Whenever a line in this data holds the word "becd", report that line in full.

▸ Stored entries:
○ ○ ○ ○ ○ ○ ○

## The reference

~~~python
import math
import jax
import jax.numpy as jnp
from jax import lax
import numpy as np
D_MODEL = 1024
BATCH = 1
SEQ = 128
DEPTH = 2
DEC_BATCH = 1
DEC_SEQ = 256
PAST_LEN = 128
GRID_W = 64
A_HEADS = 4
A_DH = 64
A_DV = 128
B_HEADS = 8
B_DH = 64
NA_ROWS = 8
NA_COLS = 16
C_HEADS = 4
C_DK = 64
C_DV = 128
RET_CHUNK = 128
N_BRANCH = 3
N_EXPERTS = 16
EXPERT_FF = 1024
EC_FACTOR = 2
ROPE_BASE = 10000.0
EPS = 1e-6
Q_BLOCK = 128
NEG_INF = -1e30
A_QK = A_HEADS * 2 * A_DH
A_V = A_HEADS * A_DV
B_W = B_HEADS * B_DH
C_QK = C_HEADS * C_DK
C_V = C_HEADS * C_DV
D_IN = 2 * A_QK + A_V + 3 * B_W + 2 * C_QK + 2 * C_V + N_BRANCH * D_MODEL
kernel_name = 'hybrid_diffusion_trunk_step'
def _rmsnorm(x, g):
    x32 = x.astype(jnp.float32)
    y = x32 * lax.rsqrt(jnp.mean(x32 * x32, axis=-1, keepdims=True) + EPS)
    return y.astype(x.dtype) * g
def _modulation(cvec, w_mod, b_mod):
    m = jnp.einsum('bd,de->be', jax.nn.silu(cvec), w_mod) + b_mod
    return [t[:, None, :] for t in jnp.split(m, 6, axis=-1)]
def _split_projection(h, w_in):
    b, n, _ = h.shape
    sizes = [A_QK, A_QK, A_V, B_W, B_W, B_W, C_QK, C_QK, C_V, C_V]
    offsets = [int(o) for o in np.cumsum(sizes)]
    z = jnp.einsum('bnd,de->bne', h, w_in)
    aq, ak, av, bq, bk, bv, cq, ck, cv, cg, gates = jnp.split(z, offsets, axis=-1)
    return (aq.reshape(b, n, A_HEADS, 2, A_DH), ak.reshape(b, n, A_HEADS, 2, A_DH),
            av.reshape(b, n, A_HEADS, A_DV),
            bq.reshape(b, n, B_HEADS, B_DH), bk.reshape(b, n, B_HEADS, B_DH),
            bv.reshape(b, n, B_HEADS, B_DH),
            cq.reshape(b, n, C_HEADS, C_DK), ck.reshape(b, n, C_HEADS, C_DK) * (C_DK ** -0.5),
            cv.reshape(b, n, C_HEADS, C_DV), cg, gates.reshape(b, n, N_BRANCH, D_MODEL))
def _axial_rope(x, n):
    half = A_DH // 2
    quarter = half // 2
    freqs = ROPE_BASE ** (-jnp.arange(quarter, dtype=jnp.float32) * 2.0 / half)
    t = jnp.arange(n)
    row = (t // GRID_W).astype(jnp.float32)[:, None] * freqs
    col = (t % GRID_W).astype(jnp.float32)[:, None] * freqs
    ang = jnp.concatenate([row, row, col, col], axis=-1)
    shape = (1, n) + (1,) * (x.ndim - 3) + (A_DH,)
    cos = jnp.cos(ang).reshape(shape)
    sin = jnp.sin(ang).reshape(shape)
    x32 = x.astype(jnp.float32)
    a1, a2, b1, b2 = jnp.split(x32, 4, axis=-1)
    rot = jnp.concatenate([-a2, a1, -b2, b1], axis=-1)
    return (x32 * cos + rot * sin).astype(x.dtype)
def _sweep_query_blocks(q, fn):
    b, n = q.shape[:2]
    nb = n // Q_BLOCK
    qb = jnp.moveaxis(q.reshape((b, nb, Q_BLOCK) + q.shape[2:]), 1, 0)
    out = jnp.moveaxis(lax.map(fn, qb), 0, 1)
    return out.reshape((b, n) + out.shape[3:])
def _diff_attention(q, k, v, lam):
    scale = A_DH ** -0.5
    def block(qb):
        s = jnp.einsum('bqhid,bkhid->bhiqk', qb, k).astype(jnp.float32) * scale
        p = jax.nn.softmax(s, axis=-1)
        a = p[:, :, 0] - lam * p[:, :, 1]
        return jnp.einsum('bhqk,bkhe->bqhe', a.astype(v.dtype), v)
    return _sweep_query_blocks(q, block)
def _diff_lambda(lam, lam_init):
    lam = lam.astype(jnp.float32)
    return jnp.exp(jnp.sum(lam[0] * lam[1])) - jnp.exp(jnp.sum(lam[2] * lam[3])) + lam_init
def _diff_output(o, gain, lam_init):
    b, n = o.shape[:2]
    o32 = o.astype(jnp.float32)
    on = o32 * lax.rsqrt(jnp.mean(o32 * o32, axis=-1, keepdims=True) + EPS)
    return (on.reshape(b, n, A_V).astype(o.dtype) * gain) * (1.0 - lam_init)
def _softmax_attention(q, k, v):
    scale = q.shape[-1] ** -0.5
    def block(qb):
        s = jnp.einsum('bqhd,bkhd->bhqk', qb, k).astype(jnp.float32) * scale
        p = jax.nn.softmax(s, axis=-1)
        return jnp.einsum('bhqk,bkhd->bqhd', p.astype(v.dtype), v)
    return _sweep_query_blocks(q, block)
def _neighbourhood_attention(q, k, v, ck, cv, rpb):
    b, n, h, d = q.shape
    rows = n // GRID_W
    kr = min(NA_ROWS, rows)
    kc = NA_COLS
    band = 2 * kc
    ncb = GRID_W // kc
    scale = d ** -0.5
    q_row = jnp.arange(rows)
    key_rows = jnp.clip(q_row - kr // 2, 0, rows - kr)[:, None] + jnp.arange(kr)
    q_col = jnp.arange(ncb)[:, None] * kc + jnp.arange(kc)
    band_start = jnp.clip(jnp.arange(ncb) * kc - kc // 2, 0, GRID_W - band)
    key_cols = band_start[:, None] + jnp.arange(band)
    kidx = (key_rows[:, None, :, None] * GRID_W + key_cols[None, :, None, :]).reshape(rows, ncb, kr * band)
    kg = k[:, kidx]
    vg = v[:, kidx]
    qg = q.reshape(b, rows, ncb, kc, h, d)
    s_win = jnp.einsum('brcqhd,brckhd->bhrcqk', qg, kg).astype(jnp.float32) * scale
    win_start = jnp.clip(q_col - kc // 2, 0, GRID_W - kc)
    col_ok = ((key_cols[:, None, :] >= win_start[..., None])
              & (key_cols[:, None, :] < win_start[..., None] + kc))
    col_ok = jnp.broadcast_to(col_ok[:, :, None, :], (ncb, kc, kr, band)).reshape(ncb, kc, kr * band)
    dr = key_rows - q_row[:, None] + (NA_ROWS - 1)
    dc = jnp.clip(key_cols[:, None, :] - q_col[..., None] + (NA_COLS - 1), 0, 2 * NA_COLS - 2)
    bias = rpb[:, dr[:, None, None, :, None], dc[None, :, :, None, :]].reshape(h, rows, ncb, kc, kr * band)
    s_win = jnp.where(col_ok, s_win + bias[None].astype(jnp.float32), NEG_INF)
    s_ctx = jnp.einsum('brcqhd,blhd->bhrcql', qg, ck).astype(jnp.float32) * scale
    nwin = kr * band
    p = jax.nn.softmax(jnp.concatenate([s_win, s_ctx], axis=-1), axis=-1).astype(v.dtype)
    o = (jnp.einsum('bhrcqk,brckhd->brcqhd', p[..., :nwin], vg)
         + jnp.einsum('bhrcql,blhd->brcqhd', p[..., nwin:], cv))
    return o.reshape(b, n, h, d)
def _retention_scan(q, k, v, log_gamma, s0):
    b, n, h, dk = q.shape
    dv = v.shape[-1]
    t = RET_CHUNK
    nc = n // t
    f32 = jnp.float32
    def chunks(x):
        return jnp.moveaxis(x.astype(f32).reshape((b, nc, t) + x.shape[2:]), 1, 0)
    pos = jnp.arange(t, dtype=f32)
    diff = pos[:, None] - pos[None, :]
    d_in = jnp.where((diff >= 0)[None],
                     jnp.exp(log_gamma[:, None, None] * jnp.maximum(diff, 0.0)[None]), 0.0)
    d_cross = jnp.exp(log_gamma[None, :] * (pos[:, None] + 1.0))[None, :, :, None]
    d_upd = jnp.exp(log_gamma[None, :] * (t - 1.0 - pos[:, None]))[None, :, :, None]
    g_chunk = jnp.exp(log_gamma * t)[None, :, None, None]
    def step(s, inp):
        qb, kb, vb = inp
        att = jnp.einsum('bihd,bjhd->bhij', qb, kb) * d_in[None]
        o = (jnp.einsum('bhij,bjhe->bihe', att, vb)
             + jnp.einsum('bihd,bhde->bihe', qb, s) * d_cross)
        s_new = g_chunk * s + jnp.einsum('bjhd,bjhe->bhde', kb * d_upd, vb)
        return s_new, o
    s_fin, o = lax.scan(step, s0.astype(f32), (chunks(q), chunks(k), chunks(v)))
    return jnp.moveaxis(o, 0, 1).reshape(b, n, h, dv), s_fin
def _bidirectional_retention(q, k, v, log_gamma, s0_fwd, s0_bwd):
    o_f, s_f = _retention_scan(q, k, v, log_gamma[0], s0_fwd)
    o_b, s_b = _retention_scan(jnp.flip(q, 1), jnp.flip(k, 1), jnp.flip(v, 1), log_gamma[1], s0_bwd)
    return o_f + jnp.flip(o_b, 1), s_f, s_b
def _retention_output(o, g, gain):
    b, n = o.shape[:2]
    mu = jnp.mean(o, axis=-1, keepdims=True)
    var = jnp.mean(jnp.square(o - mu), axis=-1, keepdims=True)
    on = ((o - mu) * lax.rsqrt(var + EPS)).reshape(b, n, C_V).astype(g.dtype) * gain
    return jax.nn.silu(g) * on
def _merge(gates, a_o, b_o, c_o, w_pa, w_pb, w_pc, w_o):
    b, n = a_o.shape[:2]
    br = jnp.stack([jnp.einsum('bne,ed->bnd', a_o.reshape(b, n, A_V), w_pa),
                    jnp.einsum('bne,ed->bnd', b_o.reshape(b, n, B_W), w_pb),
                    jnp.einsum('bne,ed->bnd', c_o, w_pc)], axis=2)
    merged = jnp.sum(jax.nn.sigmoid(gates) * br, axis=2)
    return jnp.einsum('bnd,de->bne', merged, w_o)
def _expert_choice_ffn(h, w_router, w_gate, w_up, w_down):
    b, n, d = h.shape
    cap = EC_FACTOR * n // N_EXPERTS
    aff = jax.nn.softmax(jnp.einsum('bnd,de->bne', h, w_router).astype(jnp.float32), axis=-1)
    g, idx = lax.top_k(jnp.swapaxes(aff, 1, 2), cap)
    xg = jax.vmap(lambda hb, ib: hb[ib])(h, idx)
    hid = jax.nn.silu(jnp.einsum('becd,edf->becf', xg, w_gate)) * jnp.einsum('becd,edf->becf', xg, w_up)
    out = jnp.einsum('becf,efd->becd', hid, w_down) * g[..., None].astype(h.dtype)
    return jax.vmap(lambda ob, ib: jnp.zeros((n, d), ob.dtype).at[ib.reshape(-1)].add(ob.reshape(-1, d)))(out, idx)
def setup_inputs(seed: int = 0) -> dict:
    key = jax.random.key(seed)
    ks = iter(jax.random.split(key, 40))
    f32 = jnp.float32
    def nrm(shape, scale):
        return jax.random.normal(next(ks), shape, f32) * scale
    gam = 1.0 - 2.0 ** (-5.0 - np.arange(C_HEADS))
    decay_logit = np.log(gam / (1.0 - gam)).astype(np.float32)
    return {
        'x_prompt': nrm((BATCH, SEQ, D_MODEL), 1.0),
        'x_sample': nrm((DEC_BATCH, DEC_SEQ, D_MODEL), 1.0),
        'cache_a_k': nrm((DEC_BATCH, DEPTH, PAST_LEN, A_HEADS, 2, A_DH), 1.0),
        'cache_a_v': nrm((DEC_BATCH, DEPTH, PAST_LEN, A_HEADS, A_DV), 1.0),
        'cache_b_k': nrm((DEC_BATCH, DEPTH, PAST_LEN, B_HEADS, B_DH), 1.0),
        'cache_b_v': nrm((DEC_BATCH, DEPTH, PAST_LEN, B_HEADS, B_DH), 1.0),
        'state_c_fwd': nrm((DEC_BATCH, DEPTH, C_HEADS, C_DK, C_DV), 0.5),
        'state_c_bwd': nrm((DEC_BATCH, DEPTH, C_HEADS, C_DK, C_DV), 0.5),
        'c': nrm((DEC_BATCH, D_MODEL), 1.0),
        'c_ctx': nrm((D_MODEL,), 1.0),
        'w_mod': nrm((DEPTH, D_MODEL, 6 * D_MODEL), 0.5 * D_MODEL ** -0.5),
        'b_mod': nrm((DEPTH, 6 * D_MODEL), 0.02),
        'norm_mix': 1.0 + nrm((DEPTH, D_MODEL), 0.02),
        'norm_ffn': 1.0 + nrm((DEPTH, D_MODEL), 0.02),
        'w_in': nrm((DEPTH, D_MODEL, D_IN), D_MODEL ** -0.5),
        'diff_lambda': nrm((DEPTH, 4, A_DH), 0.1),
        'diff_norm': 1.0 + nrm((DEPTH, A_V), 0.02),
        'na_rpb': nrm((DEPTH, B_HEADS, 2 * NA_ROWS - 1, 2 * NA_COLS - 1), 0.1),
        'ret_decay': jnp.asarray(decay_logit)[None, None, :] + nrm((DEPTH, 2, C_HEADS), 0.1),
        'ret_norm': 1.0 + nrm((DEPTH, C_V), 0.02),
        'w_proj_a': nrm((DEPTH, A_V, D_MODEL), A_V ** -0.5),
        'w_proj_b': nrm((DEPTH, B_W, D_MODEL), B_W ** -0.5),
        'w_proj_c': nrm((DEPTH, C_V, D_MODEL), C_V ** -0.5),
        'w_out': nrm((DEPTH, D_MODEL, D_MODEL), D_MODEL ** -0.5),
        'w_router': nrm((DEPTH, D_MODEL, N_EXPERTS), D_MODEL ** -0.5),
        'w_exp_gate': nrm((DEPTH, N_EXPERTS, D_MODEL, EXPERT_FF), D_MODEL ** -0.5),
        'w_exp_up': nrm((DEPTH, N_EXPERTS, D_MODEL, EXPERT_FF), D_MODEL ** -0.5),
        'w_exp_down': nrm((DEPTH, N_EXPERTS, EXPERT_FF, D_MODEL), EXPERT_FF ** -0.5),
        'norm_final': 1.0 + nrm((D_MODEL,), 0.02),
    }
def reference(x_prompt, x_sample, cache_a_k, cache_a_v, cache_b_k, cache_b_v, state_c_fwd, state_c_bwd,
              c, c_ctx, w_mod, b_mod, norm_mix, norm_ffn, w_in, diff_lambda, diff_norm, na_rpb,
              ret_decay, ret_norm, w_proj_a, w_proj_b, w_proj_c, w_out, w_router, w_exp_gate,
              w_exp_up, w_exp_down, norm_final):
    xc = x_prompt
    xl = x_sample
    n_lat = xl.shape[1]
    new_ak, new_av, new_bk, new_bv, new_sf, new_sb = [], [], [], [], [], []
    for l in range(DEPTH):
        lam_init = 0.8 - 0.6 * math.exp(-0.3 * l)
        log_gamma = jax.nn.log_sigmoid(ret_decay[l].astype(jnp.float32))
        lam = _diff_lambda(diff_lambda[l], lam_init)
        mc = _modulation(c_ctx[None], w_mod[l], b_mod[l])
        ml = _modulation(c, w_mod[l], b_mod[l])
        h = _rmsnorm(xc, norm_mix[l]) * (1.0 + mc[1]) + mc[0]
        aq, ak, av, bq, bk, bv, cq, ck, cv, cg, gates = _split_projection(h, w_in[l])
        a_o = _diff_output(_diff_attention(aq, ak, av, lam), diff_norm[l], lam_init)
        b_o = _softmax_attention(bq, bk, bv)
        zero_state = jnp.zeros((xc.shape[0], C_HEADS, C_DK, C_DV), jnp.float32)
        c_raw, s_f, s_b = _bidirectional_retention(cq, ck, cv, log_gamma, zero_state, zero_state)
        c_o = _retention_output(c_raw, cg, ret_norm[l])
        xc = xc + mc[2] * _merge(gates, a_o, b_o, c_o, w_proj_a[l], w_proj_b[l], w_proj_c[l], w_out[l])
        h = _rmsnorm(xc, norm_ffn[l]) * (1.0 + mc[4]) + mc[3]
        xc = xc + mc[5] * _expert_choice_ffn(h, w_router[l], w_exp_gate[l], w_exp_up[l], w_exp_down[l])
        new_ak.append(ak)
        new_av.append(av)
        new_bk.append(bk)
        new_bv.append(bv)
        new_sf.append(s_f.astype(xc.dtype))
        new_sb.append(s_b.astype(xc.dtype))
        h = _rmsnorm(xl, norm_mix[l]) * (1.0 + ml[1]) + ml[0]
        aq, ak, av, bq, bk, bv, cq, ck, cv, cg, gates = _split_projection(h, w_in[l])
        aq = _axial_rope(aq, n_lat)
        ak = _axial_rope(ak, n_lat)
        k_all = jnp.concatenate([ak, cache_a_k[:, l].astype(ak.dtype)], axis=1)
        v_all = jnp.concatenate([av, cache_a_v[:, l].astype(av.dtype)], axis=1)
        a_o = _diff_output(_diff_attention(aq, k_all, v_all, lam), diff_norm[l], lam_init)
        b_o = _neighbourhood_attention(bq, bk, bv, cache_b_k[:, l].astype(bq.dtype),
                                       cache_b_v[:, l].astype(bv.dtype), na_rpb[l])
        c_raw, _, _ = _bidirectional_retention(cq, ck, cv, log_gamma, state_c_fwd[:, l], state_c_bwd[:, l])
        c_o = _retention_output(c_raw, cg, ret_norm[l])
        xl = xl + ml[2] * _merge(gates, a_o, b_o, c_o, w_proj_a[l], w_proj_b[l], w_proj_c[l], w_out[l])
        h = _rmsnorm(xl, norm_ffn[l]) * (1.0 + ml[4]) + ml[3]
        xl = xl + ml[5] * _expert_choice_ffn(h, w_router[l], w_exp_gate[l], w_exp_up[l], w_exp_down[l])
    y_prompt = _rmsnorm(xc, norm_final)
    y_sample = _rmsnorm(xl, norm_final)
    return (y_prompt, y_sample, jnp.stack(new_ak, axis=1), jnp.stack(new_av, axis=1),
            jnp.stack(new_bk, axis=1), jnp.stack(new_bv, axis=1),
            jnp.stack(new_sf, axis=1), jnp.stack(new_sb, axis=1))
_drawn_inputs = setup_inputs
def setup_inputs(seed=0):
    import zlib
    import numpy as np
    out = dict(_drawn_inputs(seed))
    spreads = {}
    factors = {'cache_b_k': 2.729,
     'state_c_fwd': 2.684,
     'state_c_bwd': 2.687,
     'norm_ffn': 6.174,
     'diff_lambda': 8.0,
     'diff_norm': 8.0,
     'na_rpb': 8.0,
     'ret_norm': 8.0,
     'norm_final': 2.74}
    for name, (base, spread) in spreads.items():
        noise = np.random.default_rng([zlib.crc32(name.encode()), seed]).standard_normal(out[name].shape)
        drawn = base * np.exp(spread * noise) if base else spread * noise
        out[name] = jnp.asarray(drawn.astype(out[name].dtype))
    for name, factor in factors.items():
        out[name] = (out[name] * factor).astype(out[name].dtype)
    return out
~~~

○ ○ ○ ○ ○ ○ ○

▸ ANSWER BELOW:
    hid = jax.nn.silu(jnp.einsum('becd,edf->becf', xg, w_gate)) * jnp.einsum('becd,edf->becf', xg, w_up)
    out = jnp.einsum('becf,efd->becd', hid, w_down) * g[..., None].astype(h.dtype)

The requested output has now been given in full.